Task item: Reproduce exactly the lines below, from the first through the one containing "g = G_FF + j", and nothing more.

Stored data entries
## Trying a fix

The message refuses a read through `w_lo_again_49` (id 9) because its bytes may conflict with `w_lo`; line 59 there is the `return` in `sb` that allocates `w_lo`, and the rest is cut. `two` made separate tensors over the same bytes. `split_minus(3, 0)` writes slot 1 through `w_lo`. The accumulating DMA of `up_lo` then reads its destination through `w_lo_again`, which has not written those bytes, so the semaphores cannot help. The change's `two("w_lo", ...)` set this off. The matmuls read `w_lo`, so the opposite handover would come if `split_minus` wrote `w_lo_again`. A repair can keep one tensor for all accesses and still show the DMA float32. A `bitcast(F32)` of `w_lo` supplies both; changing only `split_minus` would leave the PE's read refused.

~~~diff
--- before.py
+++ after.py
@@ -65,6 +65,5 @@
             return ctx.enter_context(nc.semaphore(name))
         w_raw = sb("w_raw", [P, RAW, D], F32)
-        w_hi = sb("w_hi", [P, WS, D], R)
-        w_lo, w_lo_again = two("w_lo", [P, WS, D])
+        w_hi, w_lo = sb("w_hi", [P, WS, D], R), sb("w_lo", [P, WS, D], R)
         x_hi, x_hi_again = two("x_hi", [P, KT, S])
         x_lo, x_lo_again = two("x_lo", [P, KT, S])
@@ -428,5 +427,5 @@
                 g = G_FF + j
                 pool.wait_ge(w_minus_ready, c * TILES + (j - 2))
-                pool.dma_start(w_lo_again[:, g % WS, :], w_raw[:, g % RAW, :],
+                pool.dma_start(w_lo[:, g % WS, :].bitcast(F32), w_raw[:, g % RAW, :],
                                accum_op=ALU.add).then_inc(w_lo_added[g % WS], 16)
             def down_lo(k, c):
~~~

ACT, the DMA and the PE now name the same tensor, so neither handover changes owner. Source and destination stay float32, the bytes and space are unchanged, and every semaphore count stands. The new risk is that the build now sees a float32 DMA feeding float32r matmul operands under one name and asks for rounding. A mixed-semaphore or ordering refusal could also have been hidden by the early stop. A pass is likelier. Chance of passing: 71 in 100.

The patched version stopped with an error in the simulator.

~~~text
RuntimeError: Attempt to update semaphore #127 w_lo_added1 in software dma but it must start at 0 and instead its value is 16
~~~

Exercise response:
## Trying a fix

The message refuses a read through `w_lo_again_49` (id 9) because its bytes may conflict with `w_lo`; line 59 there is the `return` in `sb` that allocates `w_lo`, and the rest is cut. `two` made separate tensors over the same bytes. `split_minus(3, 0)` writes slot 1 through `w_lo`. The accumulating DMA of `up_lo` then reads its destination through `w_lo_again`, which has not written those bytes, so the semaphores cannot help. The change's `two("w_lo", ...)` set this off. The matmuls read `w_lo`, so the opposite handover would come if `split_minus` wrote `w_lo_again`. A repair can keep one tensor for all accesses and still show the DMA float32. A `bitcast(F32)` of `w_lo` supplies both; changing only `split_minus` would leave the PE's read refused.

~~~diff
--- before.py
+++ after.py
@@ -65,6 +65,5 @@
             return ctx.enter_context(nc.semaphore(name))
         w_raw = sb("w_raw", [P, RAW, D], F32)
-        w_hi = sb("w_hi", [P, WS, D], R)
-        w_lo, w_lo_again = two("w_lo", [P, WS, D])
+        w_hi, w_lo = sb("w_hi", [P, WS, D], R), sb("w_lo", [P, WS, D], R)
         x_hi, x_hi_again = two("x_hi", [P, KT, S])
         x_lo, x_lo_again = two("x_lo", [P, KT, S])
@@ -428,5 +427,5 @@
                 g = G_FF + j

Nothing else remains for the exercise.